Stored records
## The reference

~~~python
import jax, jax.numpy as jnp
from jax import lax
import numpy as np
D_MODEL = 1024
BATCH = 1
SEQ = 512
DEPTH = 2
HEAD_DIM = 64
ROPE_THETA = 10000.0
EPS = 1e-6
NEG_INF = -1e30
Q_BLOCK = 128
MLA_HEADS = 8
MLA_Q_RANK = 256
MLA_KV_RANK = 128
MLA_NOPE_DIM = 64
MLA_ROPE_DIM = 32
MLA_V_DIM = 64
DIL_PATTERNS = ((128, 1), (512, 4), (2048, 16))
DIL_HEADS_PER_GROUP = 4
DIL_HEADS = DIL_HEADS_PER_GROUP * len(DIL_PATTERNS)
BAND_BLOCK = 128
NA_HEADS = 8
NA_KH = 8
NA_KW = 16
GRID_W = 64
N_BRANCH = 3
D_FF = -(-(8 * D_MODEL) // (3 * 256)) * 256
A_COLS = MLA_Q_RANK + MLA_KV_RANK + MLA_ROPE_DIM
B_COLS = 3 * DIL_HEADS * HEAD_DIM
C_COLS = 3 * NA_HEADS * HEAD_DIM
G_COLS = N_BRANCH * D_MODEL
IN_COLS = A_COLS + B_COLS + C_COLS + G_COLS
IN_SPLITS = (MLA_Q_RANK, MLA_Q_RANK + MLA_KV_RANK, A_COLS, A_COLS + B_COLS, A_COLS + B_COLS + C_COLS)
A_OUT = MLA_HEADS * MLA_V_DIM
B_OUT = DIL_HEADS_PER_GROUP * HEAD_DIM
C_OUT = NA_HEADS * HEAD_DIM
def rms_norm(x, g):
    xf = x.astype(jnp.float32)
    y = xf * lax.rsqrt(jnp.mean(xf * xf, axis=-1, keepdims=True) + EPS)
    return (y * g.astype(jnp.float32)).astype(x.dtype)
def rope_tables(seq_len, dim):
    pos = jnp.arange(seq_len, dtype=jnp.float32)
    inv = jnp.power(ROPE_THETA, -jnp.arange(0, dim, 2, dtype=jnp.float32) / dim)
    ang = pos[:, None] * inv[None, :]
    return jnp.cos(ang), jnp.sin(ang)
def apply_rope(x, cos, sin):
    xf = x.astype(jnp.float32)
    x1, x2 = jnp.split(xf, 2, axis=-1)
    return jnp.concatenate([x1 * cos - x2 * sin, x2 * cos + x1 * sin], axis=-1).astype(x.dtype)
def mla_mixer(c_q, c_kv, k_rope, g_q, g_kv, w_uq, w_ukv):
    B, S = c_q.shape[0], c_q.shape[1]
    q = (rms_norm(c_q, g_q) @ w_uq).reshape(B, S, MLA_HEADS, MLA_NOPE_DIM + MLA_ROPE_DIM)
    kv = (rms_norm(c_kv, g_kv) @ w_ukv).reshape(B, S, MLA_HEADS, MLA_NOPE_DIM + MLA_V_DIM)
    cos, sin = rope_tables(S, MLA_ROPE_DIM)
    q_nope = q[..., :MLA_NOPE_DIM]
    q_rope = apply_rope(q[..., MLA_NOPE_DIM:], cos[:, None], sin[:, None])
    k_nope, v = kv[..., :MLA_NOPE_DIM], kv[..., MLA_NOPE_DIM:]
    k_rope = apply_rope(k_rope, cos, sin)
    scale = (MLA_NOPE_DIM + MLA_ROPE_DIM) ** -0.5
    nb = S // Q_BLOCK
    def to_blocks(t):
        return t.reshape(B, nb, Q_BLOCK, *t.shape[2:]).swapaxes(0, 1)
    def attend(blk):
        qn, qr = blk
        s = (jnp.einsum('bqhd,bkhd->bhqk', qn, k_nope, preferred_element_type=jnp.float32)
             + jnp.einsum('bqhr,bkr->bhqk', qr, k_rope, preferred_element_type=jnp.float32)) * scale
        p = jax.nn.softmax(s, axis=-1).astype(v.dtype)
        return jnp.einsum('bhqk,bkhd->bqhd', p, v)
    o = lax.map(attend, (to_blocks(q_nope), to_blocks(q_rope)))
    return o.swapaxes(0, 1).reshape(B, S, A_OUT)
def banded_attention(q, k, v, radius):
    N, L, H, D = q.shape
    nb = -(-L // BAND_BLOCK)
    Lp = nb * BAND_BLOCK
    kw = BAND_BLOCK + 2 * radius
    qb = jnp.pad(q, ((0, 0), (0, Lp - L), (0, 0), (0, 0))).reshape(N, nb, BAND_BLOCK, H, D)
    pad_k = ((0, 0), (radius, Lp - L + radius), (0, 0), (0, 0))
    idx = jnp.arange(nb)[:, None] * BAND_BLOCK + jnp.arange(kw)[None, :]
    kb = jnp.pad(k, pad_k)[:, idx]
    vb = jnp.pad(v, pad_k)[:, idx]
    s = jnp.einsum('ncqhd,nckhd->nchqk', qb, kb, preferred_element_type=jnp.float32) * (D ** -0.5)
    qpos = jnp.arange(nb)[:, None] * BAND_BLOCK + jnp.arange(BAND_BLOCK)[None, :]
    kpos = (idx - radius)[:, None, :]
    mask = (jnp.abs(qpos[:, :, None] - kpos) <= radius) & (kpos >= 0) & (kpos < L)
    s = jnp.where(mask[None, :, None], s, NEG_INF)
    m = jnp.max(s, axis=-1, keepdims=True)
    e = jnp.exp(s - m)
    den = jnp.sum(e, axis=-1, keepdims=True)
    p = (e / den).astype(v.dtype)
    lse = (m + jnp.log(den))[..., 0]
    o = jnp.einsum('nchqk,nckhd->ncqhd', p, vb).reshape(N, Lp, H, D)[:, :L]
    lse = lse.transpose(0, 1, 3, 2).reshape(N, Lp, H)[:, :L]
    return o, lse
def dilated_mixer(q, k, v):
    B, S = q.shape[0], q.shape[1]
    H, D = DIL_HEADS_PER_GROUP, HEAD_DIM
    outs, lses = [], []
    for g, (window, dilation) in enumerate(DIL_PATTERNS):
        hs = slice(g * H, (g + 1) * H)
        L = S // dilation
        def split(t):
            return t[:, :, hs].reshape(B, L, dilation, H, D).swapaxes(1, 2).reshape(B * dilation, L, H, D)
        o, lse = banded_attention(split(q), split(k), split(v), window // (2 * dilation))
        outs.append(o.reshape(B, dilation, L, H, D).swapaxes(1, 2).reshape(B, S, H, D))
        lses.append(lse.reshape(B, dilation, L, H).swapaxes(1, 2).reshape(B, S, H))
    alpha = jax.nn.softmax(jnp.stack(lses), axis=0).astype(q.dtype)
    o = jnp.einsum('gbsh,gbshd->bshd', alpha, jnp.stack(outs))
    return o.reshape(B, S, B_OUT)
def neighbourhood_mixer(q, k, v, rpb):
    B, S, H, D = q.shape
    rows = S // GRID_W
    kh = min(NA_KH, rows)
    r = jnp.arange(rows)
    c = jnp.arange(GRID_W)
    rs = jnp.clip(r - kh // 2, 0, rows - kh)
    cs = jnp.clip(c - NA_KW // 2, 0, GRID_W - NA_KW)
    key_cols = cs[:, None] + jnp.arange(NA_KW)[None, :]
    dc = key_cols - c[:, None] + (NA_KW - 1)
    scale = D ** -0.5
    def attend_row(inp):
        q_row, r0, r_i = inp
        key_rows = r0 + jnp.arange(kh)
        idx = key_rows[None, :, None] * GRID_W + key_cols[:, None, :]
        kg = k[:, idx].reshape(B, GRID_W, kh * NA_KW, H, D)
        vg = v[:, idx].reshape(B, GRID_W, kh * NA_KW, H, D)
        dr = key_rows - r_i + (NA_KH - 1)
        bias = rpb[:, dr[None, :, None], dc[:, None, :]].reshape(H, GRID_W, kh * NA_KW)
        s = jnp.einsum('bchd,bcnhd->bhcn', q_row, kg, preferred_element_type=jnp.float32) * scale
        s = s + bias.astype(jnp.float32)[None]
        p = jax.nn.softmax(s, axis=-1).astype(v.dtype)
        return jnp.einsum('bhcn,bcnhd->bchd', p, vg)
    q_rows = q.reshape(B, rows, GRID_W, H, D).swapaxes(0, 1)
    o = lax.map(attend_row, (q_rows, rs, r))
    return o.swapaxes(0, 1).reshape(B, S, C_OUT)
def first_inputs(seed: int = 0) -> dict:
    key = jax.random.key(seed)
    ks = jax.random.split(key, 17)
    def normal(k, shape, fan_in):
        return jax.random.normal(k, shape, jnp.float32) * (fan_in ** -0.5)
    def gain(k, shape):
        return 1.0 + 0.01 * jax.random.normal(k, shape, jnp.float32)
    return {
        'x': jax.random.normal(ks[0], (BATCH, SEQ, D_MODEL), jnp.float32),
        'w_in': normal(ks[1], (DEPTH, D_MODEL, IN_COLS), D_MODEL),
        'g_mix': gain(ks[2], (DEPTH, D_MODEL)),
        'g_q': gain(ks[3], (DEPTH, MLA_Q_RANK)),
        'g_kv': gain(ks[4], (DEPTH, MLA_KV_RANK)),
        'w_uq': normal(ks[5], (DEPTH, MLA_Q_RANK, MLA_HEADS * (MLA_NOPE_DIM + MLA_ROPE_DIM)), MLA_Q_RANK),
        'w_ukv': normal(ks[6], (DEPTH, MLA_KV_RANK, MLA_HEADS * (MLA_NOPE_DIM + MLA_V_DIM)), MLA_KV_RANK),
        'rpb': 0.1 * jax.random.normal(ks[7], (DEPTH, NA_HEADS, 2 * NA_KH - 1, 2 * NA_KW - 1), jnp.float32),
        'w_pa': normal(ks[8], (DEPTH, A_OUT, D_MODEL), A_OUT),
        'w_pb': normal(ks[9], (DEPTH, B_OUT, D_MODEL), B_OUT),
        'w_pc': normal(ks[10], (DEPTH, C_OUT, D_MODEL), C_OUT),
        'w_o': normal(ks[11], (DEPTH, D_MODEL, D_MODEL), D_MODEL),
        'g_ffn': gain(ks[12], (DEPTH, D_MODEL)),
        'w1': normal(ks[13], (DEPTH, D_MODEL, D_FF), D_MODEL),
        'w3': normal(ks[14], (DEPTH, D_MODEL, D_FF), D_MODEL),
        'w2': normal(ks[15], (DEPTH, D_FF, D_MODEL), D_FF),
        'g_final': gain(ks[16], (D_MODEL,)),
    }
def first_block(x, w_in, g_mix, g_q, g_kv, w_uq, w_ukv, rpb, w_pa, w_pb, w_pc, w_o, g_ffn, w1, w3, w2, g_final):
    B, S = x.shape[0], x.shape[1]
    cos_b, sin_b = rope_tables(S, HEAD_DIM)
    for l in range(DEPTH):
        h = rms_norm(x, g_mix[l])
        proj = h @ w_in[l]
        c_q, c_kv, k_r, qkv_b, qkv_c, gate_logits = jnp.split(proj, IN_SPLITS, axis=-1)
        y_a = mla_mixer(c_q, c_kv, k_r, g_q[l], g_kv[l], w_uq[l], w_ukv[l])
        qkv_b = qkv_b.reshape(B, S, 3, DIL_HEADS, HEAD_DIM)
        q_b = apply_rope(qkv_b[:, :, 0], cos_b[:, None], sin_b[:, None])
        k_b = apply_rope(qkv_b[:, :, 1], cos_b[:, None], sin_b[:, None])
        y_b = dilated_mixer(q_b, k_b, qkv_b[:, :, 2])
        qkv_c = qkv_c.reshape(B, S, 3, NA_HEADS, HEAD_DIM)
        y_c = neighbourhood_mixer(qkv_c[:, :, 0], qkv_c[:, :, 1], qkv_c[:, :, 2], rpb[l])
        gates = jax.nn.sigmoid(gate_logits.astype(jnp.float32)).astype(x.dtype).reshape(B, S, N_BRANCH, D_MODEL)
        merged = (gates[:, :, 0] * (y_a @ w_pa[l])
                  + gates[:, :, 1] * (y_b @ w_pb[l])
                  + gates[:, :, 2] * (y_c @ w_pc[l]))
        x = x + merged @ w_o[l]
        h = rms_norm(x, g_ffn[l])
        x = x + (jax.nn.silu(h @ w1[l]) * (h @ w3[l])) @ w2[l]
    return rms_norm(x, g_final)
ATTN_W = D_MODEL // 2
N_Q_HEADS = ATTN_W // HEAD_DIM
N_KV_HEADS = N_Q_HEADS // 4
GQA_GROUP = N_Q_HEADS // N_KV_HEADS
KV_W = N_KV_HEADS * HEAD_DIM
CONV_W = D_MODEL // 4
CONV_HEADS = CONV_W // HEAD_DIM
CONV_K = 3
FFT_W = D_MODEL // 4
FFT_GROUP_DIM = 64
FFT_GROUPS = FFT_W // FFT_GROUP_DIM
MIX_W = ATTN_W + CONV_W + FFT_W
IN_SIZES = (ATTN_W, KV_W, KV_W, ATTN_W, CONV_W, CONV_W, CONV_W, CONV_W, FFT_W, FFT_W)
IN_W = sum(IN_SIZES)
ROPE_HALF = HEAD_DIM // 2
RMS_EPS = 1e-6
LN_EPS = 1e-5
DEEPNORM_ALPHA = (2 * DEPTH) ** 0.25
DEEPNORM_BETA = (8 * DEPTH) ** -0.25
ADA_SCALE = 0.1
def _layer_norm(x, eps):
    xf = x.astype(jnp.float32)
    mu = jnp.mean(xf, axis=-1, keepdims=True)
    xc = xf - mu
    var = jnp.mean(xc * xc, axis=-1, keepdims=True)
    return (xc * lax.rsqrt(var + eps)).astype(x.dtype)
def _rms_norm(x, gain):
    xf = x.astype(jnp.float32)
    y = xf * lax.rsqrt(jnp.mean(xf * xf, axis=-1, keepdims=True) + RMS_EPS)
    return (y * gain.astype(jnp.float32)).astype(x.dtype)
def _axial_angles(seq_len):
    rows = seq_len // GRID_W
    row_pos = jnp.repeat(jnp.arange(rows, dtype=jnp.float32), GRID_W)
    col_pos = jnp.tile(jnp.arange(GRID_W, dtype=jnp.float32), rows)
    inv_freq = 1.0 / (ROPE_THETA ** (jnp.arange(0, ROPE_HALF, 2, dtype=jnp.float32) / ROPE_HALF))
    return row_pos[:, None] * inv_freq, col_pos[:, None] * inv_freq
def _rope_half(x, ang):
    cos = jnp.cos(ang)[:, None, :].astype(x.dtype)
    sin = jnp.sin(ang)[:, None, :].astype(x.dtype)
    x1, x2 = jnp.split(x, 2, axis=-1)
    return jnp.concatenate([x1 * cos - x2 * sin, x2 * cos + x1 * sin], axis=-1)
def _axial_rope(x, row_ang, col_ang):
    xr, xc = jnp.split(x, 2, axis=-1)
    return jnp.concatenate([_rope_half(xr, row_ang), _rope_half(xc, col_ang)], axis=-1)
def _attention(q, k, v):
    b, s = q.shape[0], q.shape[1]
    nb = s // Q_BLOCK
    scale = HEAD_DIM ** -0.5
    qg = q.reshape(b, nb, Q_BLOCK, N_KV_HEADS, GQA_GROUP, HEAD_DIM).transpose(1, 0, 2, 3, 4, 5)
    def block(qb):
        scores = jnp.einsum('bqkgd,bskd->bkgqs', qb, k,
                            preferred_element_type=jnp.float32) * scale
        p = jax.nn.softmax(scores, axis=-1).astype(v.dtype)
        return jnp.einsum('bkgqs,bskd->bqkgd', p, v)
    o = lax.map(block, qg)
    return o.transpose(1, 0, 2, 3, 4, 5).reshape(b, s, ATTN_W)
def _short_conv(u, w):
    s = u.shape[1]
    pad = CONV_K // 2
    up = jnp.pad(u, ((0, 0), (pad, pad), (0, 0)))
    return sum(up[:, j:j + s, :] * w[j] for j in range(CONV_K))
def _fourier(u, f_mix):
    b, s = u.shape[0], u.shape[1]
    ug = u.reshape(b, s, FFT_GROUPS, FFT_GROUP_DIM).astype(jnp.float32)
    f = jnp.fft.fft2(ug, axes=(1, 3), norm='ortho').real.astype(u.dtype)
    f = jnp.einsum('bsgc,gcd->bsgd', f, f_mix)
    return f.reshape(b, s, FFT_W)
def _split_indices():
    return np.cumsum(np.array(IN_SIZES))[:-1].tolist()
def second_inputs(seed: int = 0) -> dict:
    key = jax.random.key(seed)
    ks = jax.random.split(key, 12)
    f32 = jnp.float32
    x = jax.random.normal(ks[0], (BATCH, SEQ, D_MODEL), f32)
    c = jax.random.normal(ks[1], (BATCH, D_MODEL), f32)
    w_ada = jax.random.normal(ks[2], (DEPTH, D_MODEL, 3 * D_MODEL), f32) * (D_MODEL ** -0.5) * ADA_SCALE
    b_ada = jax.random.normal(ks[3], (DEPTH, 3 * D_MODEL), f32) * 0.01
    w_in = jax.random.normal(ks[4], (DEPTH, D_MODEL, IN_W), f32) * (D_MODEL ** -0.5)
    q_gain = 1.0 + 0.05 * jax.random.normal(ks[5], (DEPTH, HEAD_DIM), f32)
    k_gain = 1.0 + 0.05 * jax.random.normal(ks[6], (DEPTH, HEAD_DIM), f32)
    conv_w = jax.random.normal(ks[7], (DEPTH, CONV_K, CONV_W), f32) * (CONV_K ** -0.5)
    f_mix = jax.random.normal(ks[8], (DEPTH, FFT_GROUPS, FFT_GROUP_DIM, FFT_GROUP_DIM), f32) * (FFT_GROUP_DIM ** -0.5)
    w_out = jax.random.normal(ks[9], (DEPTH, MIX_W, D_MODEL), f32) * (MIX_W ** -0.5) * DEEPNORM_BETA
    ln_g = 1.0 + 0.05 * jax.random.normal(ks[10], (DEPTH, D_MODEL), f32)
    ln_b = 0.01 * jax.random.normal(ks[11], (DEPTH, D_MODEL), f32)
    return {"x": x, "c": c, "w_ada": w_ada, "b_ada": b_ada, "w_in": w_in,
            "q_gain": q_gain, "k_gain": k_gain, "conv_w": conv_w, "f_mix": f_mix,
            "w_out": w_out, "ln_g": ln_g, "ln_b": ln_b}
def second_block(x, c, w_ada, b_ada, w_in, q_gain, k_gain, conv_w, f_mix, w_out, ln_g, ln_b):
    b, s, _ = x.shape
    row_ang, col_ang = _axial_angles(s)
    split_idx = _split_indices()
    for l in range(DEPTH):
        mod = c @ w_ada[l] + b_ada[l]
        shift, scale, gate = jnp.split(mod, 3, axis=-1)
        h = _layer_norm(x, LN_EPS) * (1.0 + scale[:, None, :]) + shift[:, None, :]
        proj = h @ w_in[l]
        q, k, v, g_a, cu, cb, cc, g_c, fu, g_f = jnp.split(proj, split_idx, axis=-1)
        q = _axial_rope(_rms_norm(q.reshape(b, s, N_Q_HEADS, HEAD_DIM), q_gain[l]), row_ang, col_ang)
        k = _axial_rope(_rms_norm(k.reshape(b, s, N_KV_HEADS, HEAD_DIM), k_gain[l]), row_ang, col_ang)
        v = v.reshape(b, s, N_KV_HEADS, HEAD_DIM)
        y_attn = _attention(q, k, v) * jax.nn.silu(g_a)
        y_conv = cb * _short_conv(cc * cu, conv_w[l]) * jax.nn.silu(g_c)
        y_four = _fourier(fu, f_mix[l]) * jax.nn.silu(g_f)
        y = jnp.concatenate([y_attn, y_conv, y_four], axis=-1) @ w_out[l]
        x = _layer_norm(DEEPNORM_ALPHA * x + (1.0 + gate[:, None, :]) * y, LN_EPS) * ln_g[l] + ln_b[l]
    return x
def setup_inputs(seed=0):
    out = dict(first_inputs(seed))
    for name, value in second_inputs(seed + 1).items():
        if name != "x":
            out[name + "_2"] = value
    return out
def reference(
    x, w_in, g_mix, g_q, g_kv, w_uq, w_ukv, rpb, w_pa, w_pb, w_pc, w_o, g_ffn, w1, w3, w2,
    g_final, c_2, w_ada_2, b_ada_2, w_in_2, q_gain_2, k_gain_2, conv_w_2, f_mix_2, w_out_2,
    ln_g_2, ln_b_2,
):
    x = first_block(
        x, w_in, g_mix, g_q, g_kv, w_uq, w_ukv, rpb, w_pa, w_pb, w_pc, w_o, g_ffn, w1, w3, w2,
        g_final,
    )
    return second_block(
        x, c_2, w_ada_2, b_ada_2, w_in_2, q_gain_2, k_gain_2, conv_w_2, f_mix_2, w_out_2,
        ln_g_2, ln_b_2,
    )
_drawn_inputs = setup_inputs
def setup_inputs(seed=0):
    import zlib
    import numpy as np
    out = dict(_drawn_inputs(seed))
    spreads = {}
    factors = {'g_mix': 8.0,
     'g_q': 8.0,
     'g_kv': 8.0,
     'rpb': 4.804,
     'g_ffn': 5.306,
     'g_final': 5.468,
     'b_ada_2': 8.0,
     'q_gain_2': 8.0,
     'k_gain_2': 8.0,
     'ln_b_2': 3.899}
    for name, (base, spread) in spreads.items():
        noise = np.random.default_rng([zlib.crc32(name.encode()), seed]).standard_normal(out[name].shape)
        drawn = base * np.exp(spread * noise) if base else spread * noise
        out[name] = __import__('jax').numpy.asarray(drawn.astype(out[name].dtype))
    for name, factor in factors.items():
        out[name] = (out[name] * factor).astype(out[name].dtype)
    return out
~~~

● **The problem**
Please write out, exactly as they appear above, only the lines in the stretch from the line with "pos = jnp.arange(seq_len, dtype=jnp.float32)" through the line with "x1, x2 = jnp.split(xf, 2, axis=-1)".

● **Completed exercise**
    pos = jnp.arange(seq_len, dtype=jnp.float32)
    inv = jnp.power(ROPE_THETA, -jnp.arange(0, dim, 2, dtype=jnp.float32) / dim)
    ang = pos[:, None] * inv[None, :]
    return jnp.cos(ang), jnp.sin(ang)
def apply_rope(x, cos, sin):
    xf = x.astype(jnp.float32)
    x1, x2 = jnp.split(xf, 2, axis=-1)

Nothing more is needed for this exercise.